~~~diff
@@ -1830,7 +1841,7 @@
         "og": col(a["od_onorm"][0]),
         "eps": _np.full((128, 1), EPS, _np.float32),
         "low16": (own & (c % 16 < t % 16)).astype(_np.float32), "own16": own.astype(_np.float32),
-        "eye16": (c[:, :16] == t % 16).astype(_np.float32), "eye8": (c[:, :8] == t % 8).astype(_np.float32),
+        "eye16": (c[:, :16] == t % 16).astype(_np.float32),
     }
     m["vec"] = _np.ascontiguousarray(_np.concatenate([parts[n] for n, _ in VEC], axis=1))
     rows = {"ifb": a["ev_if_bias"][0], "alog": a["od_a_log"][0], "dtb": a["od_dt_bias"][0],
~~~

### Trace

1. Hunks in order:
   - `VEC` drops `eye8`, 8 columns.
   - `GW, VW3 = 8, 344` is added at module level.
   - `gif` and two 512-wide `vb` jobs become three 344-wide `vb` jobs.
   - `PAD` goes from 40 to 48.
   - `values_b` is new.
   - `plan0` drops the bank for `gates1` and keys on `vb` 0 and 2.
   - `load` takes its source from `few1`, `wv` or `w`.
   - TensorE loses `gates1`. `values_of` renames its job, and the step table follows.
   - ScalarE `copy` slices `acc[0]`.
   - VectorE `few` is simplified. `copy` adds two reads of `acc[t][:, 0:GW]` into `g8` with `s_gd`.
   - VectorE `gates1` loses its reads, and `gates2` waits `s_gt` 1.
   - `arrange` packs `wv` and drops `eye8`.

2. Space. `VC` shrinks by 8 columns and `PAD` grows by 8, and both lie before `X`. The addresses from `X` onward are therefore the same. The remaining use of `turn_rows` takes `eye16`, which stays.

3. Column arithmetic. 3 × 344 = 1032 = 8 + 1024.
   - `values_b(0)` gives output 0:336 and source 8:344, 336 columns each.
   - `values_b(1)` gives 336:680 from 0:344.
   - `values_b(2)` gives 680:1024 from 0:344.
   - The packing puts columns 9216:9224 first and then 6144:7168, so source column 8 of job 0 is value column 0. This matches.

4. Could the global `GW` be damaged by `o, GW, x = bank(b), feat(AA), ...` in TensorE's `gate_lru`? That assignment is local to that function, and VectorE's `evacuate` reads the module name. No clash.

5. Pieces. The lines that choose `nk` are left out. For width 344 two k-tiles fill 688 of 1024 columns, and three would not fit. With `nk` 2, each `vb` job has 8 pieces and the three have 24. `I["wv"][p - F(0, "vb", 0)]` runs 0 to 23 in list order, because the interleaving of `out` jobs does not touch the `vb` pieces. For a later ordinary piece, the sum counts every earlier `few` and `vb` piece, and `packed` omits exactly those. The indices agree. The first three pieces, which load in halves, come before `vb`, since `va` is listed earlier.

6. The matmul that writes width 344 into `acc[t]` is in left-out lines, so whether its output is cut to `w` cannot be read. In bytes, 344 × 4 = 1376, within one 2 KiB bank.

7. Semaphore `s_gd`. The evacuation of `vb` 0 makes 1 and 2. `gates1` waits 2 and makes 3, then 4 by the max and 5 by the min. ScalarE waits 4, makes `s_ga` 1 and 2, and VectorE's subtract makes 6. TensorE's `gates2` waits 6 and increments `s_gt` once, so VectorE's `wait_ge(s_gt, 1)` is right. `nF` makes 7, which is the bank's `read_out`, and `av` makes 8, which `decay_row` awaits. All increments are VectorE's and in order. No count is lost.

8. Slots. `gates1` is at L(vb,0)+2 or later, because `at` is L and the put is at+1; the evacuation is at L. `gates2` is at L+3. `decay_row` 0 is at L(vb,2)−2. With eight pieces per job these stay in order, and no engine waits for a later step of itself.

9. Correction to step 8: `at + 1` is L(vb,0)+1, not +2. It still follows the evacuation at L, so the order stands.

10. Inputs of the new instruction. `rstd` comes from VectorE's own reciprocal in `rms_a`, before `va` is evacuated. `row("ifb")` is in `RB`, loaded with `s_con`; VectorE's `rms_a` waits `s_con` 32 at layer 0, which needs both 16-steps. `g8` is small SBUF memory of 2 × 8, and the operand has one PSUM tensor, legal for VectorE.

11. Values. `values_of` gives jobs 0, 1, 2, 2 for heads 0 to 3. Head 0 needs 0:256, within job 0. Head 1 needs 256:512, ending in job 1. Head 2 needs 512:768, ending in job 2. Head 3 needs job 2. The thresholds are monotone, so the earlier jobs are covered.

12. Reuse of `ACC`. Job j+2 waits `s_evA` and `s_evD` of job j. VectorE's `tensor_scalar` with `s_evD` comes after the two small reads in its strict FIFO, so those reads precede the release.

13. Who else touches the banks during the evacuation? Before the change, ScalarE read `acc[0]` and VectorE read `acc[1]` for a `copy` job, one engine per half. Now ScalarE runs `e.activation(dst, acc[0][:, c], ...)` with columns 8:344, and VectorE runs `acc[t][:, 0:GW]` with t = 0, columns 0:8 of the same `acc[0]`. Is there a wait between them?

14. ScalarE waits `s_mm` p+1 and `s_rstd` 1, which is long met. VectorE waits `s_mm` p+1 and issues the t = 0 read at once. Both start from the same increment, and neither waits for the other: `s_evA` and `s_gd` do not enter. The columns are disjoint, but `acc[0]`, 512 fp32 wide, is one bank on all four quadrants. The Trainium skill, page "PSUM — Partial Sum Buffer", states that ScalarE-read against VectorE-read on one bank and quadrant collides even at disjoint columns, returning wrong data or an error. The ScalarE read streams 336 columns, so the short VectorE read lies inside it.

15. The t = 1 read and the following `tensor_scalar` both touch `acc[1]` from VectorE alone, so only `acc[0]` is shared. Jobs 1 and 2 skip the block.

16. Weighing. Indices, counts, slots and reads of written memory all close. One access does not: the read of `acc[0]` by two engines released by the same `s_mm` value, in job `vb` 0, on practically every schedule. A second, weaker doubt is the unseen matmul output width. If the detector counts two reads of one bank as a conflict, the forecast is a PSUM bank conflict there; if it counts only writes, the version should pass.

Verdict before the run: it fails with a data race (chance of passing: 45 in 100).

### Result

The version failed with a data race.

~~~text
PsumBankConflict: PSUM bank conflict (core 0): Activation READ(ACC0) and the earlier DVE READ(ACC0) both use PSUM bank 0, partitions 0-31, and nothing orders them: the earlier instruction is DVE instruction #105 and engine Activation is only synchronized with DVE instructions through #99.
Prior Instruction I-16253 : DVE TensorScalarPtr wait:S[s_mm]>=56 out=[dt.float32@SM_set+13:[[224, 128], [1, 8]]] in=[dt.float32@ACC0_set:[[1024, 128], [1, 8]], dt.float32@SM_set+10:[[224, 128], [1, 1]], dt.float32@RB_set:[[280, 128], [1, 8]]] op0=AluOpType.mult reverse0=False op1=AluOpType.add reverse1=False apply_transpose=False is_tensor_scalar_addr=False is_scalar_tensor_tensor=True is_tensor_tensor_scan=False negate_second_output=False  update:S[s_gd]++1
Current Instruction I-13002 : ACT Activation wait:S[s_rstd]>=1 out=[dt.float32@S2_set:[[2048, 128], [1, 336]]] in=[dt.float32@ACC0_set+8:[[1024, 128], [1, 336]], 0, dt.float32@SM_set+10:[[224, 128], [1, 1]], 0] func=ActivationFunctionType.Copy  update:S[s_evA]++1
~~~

▸ **ASSIGNMENT**: Print the data in full, with each line exactly as given.

▸ **ANSWER TO THE PROBLEM**:
~~~diff
@@ -1830,7 +1841,7 @@
         "og": col(a["od_onorm"][0]),
         "eps": _np.full((128, 1), EPS, _np.float32),
         "low16": (own & (c % 16 < t % 16)).astype(_np.float32), "own16": own.astype(_np.float32),
-        "eye16": (c[:, :16] == t % 16).astype(_np.float32), "eye8": (c[:, :8] == t % 8).astype(_np.float32),
+        "eye16": (c[:, :16] == t % 16).astype(_np.float32),
     }
     m["vec"] = _np.ascontiguousarray(_np.concatenate([parts[n] for n, _ in VEC], axis=1))
     rows = {"ifb": a["ev_if_bias"][0], "alog": a["od_a_log"][0], "dtb": a["od_dt_bias"][0],
~~~

### Trace

1. Hunks in order:
   - `VEC` drops `eye8`, 8 columns.
   - `GW, VW3 = 8, 344` is added at module level.
   - `gif` and two 512-wide `vb` jobs become three 344-wide `vb` jobs.
   - `PAD` goes from 40 to 48.
   - `values_b` is new.
   - `plan0` drops the bank for `gates1` and keys on `vb` 0 and 2.
   - `load` takes its source from `few1`, `wv` or `w`.
   - TensorE loses `gates1`. `values_of` renames its job, and the step table follows.
   - ScalarE `copy` slices `acc[0]`.
   - VectorE `few` is simplified. `copy` adds two reads of `acc[t][:, 0:GW]` into `g8` with `s_gd`.
   - VectorE `gates1` loses its reads, and `gates2` waits `s_gt` 1.
   - `arrange` packs `wv` and drops `eye8`.

2. Space. `VC` shrinks by 8 columns and `PAD` grows by 8, and both lie before `X`. The addresses from `X` onward are therefore the same. The remaining use of `turn_rows` takes `eye16`, which stays.

3. Column arithmetic. 3 × 344 = 1032 = 8 + 1024.
   - `values_b(0)` gives output 0:336 and source 8:344, 336 columns each.
   - `values_b(1)` gives 336:680 from 0:344.
   - `values_b(2)` gives 680:1024 from 0:344.
   - The packing puts columns 9216:9224 first and then 6144:7168, so source column 8 of job 0 is value column 0. This matches.

4. Could the global `GW` be damaged by `o, GW, x = bank(b), feat(AA), ...` in TensorE's `gate_lru`? That assignment is local to that function, and VectorE's `evacuate` reads the module name. No clash.

5. Pieces. The lines that choose `nk` are left out. For width 344 two k-tiles fill 688 of 1024 columns, and three would not fit. With `nk` 2, each `vb` job has 8 pieces and the three have 24. `I["wv"][p - F(0, "vb", 0)]` runs 0 to 23 in list order, because the interleaving of `out` jobs does not touch the `vb` pieces. For a later ordinary piece, the sum counts every earlier `few` and `vb` piece, and `packed` omits exactly those. The indices agree. The first three pieces, which load in halves, come before `vb`, since `va` is listed earlier.

6. The matmul that writes width 344 into `acc[t]` is in left-out lines, so whether its output is cut to `w` cannot be read. In bytes, 344 × 4 = 1376, within one 2 KiB bank.

7. Semaphore `s_gd`. The evacuation of `vb` 0 makes 1 and 2. `gates1` waits 2 and makes 3, then 4 by the max and 5 by the min. ScalarE waits 4, makes `s_ga` 1 and 2, and VectorE's subtract makes 6. TensorE's `gates2` waits 6 and increments `s_gt` once, so VectorE's `wait_ge(s_gt, 1)` is right. `nF` makes 7, which is the bank's `read_out`, and `av` makes 8, which `decay_row` awaits. All increments are VectorE's and in order. No count is lost.

8. Slots. `gates1` is at L(vb,0)+2 or later, because `at` is L and the put is at+1; the evacuation is at L. `gates2` is at L+3. `decay_row` 0 is at L(vb,2)−2. With eight pieces per job these stay in order, and no engine waits for a later step of itself.

9. Correction to step 8: `at + 1` is L(vb,0)+1, not +2. It still follows the evacuation at L, so the order stands.

10. Inputs of the new instruction. `rstd` comes from VectorE's own reciprocal in `rms_a`, before `va` is evacuated. `row("ifb")` is in `RB`, loaded with `s_con`; VectorE's `rms_a` waits `s_con` 32 at layer 0, which needs both 16-steps. `g8` is small SBUF memory of 2 × 8, and the operand has one PSUM tensor, legal for VectorE.

11. Values. `values_of` gives jobs 0, 1, 2, 2 for heads 0 to 3. Head 0 needs 0:256, within job 0. Head 1 needs 256:512, ending in job 1. Head 2 needs 512:768, ending in job 2. Head 3 needs job 2. The thresholds are monotone, so the earlier jobs are covered.

12. Reuse of `ACC`. Job j+2 waits `s_evA` and `s_evD` of job j. VectorE's `tensor_scalar` with `s_evD` comes after the two small reads in its strict FIFO, so those reads precede the release.

13. Who else touches the banks during the evacuation? Before the change, ScalarE read `acc[0]` and VectorE read `acc[1]` for a `copy` job, one engine per half. Now ScalarE runs `e.activation(dst, acc[0][:, c], ...)` with columns 8:344, and VectorE runs `acc[t][:, 0:GW]` with t = 0, columns 0:8 of the same `acc[0]`. Is there a wait between them?

14. ScalarE waits `s_mm` p+1 and `s_rstd` 1, which is long met. VectorE waits `s_mm` p+1 and issues the t = 0 read at once. Both start from the same increment, and neither waits for the other: `s_evA` and `s_gd` do not enter. The columns are disjoint, but `acc[0]`, 512 fp32 wide, is one bank on all four quadrants. The Trainium skill, page "PSUM — Partial Sum Buffer", states that ScalarE-read against VectorE-read on one bank and quadrant collides even at disjoint columns, returning wrong data or an error. The ScalarE read streams 336 columns, so the short VectorE read lies inside it.

15. The t = 1 read and the following `tensor_scalar` both touch `acc[1]` from VectorE alone, so only `acc[0]` is shared. Jobs 1 and 2 skip the block.

16. Weighing. Indices, counts, slots and reads of written memory all close. One access does not: the read of `acc[0]` by two engines released by the same `s_mm` value, in job `vb` 0, on practically every schedule. A second, weaker doubt is the unseen matmul output width. If the detector counts two reads of one bank as a conflict, the forecast is a PSUM bank conflict there; if it counts only writes, the version should pass.

Verdict before the run: it fails with a data race (chance of passing: 45 in 100).

### Result

The version failed with a data race.

~~~text
PsumBankConflict: PSUM bank conflict (core 0): Activation READ(ACC0) and the earlier DVE READ(ACC0) both use PSUM bank 0, partitions 0-31, and nothing orders them: the earlier instruction is DVE instruction #105 and engine Activation is only synchronized with DVE instructions through #99.
Prior Instruction I-16253 : DVE TensorScalarPtr wait:S[s_mm]>=56 out=[dt.float32@SM_set+13:[[224, 128], [1, 8]]] in=[dt.float32@ACC0_set:[[1024, 128], [1, 8]], dt.float32@SM_set+10:[[224, 128], [1, 1]], dt.float32@RB_set:[[280, 128], [1, 8]]] op0=AluOpType.mult reverse0=False op1=AluOpType.add reverse1=False apply_transpose=False is_tensor_scalar_addr=False is_scalar_tensor_tensor=True is_tensor_tensor_scan=False negate_second_output=False  update:S[s_gd]++1
Current Instruction I-13002 : ACT Activation wait:S[s_rstd]>=1 out=[dt.float32@S2_set:[[2048, 128], [1, 336]]] in=[dt.float32@ACC0_set+8:[[1024, 128], [1, 336]], 0, dt.float32@SM_set+10:[[224, 128], [1, 1]], 0] func=ActivationFunctionType.Copy  update:S[s_evA]++1
~~~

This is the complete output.